Check every line below for the word "Hunks" and give only the number of lines where it appears.

[Items from a dataset]
───

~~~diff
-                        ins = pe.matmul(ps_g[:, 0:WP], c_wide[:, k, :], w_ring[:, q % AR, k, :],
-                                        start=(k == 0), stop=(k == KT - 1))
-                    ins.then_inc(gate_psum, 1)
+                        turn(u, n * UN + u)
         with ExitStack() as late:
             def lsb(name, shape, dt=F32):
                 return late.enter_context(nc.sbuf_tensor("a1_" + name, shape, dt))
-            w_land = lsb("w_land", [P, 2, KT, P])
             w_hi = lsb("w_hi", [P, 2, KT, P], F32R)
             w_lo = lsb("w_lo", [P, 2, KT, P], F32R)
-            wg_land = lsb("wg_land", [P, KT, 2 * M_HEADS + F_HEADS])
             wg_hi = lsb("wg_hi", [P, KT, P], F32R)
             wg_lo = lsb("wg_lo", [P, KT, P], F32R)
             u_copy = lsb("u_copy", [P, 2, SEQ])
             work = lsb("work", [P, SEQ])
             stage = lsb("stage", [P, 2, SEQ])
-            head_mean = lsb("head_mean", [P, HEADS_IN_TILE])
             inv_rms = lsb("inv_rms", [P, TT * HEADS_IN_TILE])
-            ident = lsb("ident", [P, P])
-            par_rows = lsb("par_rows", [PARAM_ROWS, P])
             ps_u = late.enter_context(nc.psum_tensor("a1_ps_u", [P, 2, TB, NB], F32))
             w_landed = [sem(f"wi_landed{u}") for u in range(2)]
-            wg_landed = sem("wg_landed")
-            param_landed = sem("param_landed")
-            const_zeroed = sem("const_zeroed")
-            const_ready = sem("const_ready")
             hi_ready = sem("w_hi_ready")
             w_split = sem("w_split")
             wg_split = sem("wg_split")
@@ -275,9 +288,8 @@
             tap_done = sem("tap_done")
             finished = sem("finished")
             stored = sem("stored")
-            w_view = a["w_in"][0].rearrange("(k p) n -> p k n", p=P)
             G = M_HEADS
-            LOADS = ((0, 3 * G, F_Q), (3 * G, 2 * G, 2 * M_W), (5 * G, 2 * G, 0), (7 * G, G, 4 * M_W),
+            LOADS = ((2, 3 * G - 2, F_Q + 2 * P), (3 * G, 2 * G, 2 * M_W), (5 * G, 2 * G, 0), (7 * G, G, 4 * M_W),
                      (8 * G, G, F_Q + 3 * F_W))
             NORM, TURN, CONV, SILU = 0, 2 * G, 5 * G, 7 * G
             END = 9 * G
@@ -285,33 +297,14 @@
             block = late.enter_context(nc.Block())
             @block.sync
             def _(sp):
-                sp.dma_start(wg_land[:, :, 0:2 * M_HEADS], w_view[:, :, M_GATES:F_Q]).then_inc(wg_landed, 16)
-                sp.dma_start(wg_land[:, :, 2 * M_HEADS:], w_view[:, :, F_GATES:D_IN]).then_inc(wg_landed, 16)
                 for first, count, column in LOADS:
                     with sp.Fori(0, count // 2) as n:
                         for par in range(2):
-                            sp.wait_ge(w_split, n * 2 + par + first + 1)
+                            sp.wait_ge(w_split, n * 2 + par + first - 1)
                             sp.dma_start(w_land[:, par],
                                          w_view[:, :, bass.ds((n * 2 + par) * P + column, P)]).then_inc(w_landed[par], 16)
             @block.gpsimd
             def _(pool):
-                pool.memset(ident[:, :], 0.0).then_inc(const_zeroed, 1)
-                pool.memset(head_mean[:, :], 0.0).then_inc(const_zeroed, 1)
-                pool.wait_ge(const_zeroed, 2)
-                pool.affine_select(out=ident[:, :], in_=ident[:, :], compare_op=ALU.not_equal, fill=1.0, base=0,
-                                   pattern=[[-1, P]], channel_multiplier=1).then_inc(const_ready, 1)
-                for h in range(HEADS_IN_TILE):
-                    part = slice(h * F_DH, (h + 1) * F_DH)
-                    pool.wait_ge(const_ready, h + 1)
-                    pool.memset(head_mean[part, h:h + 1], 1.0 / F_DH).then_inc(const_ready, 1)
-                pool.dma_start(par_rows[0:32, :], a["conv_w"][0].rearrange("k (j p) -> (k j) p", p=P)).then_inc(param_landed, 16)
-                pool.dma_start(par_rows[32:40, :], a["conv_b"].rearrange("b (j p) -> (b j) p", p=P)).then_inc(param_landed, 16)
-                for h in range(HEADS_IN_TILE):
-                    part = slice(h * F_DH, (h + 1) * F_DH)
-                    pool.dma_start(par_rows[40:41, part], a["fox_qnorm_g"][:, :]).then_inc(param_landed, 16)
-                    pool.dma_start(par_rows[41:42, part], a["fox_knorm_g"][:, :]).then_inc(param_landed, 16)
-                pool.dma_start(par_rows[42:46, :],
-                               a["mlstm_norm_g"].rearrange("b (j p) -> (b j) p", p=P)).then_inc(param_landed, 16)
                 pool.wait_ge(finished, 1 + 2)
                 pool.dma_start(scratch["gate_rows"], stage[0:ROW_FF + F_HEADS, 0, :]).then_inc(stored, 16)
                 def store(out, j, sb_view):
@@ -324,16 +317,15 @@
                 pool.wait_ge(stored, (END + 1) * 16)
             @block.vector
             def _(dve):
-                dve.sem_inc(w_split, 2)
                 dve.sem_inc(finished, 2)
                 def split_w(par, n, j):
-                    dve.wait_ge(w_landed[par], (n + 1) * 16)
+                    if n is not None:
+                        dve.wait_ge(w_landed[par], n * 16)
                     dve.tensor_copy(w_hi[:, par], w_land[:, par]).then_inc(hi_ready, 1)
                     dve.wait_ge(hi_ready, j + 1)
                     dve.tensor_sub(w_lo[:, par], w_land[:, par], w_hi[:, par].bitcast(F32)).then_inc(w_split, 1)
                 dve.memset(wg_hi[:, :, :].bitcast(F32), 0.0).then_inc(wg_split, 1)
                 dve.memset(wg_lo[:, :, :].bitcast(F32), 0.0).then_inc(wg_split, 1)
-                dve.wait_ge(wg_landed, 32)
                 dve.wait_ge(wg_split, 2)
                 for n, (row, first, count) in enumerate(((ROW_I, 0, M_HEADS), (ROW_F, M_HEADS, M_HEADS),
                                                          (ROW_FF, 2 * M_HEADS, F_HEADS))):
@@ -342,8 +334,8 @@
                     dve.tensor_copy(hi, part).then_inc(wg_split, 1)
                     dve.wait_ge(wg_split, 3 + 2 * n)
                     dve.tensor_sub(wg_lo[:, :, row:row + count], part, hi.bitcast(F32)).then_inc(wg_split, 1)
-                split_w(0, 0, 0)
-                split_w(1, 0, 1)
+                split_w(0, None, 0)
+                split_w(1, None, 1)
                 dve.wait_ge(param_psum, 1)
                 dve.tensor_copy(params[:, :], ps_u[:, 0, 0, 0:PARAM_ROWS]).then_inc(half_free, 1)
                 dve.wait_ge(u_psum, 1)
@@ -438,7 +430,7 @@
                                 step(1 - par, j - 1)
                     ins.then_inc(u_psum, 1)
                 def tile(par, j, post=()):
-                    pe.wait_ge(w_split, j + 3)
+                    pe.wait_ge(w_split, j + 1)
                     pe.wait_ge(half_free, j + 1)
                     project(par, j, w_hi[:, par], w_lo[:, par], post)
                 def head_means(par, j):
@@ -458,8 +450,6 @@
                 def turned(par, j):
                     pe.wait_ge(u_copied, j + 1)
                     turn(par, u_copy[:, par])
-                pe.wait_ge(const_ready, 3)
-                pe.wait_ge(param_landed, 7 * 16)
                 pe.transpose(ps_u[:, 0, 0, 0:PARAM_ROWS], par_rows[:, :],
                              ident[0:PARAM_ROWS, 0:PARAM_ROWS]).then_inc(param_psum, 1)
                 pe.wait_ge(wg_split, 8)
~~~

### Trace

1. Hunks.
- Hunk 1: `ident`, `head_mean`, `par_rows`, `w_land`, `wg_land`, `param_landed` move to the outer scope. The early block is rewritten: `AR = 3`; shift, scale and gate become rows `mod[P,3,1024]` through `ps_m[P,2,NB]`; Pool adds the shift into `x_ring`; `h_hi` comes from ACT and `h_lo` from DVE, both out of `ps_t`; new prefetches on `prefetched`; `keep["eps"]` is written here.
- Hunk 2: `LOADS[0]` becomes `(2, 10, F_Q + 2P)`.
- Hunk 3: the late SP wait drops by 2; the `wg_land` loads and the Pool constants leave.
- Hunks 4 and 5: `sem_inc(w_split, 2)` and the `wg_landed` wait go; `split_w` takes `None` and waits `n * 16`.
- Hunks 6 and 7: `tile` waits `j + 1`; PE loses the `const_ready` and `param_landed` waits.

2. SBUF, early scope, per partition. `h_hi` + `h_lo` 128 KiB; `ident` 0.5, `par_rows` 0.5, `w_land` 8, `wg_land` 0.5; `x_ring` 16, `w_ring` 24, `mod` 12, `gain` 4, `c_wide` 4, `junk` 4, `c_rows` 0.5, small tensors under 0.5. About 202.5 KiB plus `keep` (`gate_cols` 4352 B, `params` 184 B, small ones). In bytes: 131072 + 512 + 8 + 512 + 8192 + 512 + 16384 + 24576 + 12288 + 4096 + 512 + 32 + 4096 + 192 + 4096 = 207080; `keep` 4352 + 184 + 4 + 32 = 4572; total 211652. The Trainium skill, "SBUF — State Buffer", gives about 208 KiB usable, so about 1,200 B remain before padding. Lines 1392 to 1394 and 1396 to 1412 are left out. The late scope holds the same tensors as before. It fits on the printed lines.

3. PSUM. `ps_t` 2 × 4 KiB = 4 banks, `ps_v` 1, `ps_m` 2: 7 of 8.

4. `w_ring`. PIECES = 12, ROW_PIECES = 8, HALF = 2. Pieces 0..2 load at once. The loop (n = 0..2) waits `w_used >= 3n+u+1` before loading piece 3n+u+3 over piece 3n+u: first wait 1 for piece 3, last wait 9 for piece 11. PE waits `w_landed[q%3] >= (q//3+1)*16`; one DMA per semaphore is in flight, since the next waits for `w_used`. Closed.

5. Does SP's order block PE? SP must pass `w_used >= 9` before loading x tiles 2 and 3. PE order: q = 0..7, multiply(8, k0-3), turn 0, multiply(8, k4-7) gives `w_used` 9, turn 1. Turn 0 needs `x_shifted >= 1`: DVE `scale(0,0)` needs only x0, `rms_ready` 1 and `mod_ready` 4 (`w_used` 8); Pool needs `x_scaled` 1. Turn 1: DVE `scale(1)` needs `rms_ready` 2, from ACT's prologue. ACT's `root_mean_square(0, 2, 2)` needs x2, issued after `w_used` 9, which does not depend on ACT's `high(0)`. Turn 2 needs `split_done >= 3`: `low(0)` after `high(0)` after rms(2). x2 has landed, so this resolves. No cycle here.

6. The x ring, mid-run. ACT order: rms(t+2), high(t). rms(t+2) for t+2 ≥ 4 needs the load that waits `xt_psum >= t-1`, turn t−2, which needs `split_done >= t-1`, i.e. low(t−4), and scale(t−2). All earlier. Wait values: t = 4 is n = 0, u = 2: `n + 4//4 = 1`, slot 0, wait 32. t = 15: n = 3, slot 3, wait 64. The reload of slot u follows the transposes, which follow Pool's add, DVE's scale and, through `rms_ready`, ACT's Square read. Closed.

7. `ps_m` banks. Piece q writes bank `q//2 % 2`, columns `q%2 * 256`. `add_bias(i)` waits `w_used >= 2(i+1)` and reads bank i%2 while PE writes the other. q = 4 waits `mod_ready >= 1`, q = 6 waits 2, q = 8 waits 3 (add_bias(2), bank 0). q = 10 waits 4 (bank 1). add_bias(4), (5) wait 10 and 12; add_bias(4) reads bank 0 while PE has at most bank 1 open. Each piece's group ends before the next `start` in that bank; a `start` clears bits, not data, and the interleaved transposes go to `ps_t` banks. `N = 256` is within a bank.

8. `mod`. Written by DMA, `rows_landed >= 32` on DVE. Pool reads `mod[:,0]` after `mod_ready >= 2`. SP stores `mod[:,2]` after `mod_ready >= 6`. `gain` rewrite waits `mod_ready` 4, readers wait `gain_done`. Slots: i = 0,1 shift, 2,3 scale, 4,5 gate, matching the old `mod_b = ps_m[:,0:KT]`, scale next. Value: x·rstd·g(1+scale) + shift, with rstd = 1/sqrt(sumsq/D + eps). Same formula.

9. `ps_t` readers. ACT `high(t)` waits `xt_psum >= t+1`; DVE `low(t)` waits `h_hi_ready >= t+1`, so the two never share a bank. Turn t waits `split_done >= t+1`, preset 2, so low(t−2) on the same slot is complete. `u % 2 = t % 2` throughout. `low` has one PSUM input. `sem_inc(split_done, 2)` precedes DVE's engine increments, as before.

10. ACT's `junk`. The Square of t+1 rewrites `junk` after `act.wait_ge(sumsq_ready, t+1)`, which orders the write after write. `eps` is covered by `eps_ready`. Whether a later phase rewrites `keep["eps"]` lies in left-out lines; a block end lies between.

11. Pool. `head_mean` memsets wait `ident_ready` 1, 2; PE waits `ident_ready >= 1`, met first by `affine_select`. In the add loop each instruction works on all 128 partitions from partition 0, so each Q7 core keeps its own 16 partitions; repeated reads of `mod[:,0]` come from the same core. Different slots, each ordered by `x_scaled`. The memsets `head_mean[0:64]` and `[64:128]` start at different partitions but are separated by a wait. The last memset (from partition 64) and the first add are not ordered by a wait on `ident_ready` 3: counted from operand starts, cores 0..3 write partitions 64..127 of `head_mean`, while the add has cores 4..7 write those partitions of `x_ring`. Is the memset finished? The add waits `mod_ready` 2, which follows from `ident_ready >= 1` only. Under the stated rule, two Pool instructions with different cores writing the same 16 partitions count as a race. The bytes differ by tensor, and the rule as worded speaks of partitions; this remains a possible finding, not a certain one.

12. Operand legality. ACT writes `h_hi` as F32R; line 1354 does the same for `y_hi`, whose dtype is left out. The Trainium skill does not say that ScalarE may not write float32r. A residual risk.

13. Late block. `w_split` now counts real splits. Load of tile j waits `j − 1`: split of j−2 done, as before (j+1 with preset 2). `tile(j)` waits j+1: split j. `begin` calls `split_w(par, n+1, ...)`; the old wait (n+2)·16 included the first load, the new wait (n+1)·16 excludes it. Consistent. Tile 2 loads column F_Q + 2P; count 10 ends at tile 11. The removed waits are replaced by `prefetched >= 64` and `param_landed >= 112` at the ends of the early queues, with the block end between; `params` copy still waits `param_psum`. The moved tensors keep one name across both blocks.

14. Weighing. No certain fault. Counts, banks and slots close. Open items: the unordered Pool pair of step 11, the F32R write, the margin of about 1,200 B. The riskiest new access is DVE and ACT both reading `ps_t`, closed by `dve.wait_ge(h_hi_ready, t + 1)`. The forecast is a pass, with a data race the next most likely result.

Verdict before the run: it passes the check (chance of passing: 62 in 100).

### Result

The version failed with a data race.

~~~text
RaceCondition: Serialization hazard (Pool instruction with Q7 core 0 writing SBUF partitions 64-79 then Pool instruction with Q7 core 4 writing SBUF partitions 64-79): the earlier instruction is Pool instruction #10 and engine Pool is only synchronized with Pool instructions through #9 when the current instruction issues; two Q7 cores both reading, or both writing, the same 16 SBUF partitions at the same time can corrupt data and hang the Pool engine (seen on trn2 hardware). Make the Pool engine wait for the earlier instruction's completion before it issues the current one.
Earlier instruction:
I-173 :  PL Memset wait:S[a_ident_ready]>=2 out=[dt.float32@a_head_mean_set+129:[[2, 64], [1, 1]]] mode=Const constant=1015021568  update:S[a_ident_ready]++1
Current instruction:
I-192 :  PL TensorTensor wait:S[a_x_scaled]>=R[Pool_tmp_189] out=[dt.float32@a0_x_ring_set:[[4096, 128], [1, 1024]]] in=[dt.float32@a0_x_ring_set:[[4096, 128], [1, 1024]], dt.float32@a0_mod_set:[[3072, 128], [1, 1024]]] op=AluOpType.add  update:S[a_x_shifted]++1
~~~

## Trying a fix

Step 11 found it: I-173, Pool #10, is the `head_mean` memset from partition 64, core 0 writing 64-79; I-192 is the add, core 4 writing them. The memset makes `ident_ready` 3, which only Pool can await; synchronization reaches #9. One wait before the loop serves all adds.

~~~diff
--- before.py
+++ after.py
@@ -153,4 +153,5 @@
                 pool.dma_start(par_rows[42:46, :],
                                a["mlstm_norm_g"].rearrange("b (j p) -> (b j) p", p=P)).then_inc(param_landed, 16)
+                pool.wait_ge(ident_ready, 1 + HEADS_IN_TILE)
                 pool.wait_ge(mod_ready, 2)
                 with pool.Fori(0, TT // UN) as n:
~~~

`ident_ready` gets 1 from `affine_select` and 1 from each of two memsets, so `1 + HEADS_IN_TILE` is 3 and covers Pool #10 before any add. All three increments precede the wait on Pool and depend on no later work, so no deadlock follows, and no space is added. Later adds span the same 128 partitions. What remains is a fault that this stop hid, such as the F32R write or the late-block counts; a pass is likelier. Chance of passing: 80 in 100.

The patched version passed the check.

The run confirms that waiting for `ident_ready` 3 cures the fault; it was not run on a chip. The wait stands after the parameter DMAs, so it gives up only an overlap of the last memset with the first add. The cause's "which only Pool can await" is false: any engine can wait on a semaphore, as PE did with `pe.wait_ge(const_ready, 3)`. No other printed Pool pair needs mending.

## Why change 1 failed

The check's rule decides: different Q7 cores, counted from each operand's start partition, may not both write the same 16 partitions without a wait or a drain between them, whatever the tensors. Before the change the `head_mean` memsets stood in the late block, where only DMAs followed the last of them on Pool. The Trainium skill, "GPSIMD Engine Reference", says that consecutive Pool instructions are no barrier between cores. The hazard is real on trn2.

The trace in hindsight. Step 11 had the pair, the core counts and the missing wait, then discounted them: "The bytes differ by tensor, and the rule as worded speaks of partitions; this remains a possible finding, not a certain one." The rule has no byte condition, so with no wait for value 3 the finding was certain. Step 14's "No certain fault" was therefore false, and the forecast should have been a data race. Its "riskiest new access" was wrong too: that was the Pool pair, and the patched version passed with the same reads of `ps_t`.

───

◆ Task result: 3